Exercise prompt.
In the material below, find the line that contains "1. Hunks, in order." and the line that contains "the first loop", then write out exactly those two lines and everything between them.

Extracted records.

================

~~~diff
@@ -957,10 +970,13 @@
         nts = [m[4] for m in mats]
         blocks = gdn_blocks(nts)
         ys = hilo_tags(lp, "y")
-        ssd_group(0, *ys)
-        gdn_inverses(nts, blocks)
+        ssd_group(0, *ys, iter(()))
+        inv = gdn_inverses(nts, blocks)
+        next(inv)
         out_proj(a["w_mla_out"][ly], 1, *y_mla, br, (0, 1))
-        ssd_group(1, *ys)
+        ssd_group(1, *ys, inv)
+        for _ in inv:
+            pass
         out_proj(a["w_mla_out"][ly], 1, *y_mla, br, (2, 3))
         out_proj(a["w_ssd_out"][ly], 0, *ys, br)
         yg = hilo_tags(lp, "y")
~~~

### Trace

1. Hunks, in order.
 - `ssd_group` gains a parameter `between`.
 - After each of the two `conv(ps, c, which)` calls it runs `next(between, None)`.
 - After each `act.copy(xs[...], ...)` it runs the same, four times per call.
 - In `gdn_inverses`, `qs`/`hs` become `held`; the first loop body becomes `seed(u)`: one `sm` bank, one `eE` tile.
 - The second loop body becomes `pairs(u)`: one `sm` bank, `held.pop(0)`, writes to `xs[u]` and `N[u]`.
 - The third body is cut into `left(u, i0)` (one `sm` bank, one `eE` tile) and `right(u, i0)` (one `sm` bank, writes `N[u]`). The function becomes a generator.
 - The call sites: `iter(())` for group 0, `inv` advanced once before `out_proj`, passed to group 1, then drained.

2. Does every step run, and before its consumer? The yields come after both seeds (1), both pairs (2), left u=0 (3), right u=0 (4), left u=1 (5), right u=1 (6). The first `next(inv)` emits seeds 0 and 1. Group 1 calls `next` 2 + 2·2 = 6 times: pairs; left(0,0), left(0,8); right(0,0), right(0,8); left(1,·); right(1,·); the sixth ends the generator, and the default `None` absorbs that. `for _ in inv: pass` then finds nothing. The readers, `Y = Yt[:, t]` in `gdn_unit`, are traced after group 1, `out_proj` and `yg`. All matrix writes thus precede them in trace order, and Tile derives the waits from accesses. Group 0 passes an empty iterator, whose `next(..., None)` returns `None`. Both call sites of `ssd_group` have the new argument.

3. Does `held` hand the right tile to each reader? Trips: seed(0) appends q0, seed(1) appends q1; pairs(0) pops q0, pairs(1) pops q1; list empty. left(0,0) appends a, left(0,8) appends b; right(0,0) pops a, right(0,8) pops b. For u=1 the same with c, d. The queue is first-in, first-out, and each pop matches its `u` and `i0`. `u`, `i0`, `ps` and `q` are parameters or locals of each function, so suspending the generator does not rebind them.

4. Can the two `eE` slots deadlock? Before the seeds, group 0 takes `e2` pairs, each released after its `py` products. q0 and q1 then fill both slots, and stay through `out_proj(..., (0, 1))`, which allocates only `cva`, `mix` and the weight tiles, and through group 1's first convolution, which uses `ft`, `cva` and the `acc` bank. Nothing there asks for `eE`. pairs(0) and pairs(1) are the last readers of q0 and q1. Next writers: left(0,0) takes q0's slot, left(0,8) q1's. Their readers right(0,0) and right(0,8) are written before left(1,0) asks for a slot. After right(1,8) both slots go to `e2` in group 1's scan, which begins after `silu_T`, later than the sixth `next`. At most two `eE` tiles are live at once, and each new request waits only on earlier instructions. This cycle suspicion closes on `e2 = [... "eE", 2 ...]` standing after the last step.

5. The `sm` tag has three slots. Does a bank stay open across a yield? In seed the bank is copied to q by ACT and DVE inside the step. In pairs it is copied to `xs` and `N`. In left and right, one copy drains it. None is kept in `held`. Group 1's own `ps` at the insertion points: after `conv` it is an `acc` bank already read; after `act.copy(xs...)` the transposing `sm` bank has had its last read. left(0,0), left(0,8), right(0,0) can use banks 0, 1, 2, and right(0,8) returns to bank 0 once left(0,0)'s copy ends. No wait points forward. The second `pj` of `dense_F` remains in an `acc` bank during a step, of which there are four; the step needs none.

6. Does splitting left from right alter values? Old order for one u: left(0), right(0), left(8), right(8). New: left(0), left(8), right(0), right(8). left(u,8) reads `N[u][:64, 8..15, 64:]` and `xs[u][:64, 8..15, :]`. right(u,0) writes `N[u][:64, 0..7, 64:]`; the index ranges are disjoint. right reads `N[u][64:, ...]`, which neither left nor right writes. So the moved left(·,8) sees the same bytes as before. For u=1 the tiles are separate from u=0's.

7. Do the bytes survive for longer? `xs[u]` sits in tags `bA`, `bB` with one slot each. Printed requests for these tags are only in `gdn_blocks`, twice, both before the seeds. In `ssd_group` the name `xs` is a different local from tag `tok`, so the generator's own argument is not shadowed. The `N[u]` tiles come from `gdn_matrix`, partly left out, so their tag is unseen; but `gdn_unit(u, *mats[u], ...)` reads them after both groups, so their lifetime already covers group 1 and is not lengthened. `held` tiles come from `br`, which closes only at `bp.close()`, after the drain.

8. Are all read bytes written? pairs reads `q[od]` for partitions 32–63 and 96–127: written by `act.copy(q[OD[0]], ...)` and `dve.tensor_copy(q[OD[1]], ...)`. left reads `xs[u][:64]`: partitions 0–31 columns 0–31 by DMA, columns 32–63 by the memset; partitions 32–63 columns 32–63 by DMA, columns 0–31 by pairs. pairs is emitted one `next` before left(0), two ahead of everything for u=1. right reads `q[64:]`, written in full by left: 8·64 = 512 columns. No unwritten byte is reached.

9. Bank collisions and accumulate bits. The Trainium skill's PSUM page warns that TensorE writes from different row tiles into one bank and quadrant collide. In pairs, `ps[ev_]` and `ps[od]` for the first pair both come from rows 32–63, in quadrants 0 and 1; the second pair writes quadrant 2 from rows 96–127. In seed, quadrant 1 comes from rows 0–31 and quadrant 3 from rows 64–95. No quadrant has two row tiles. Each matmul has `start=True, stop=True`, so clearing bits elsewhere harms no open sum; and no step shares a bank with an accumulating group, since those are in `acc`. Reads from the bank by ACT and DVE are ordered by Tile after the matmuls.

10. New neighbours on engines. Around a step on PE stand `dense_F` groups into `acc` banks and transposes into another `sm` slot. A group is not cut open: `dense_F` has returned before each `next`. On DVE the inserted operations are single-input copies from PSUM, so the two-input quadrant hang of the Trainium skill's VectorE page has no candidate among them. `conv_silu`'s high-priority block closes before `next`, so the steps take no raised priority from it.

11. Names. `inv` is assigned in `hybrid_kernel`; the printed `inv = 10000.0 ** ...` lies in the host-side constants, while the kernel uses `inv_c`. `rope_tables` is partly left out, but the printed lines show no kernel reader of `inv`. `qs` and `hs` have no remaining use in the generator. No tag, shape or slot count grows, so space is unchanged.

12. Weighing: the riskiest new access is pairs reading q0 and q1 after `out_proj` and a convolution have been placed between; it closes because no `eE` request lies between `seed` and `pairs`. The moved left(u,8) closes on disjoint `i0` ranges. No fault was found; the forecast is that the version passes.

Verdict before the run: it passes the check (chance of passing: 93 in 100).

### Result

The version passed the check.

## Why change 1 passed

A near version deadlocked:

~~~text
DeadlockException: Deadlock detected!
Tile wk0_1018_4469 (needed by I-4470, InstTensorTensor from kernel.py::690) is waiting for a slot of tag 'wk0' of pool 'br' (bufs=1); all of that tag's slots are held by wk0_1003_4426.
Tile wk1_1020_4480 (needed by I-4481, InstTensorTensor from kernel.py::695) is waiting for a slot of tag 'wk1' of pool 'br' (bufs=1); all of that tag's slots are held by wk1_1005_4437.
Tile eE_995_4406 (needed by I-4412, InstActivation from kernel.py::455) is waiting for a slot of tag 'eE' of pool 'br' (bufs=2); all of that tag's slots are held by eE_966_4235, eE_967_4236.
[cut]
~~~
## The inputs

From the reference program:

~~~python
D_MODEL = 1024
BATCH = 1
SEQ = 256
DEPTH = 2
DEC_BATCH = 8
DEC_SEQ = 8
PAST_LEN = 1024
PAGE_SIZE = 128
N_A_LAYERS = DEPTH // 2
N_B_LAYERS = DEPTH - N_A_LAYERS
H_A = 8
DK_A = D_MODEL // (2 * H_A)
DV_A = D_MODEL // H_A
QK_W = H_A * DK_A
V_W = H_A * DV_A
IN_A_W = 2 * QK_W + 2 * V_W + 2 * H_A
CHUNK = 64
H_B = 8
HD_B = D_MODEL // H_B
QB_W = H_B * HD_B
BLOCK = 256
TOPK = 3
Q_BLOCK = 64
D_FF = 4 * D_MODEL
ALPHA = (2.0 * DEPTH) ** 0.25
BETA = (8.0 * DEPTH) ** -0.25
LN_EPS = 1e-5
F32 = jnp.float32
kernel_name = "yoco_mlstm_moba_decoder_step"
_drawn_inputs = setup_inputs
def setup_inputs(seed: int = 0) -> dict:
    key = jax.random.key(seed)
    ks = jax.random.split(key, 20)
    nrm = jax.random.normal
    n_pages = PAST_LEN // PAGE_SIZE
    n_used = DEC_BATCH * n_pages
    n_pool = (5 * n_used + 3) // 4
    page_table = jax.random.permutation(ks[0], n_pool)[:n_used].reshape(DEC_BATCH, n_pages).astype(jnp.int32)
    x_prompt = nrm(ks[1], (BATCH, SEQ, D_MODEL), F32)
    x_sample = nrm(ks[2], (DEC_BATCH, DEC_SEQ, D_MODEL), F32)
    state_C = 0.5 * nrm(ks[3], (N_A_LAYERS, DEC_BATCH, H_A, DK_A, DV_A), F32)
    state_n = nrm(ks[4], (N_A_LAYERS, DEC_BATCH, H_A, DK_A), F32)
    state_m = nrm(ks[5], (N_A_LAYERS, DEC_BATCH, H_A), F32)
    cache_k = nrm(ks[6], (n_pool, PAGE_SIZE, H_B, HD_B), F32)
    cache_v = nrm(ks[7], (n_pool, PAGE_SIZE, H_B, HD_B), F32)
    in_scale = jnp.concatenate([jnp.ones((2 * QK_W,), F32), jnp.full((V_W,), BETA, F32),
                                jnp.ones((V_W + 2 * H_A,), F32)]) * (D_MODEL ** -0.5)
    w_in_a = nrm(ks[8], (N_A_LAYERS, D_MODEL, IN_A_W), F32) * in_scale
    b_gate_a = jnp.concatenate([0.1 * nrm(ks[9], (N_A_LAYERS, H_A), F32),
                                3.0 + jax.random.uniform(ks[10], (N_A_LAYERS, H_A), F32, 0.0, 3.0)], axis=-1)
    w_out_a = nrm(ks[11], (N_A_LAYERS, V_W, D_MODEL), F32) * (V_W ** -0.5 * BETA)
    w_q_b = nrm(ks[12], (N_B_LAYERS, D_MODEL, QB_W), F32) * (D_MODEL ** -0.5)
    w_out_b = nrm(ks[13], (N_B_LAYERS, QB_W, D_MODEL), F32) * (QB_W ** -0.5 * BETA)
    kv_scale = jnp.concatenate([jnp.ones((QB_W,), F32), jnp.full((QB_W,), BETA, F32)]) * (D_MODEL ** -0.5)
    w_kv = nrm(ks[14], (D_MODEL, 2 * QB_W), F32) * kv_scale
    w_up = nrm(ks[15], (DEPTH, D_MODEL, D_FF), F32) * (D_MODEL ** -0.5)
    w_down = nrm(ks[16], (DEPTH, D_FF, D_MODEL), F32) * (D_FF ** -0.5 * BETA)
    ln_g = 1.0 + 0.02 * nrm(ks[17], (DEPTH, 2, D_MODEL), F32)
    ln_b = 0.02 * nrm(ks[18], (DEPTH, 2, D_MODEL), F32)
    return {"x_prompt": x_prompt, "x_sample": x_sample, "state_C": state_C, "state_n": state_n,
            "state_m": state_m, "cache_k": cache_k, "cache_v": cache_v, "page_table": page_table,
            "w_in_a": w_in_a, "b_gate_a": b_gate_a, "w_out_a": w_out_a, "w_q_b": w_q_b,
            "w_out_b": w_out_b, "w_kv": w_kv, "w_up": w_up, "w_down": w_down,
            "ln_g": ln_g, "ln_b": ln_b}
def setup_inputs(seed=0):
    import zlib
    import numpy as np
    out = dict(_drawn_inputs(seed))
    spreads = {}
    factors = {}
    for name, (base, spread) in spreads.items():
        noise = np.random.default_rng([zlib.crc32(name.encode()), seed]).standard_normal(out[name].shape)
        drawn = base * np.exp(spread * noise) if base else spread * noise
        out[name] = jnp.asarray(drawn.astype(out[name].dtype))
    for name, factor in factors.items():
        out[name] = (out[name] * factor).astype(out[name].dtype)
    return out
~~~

================

Result for this exercise.
1. Hunks, in order.
 - `ssd_group` gains a parameter `between`.
 - After each of the two `conv(ps, c, which)` calls it runs `next(between, None)`.
 - After each `act.copy(xs[...], ...)` it runs the same, four times per call.
 - In `gdn_inverses`, `qs`/`hs` become `held`; the first loop body becomes `seed(u)`: one `sm` bank, one `eE` tile.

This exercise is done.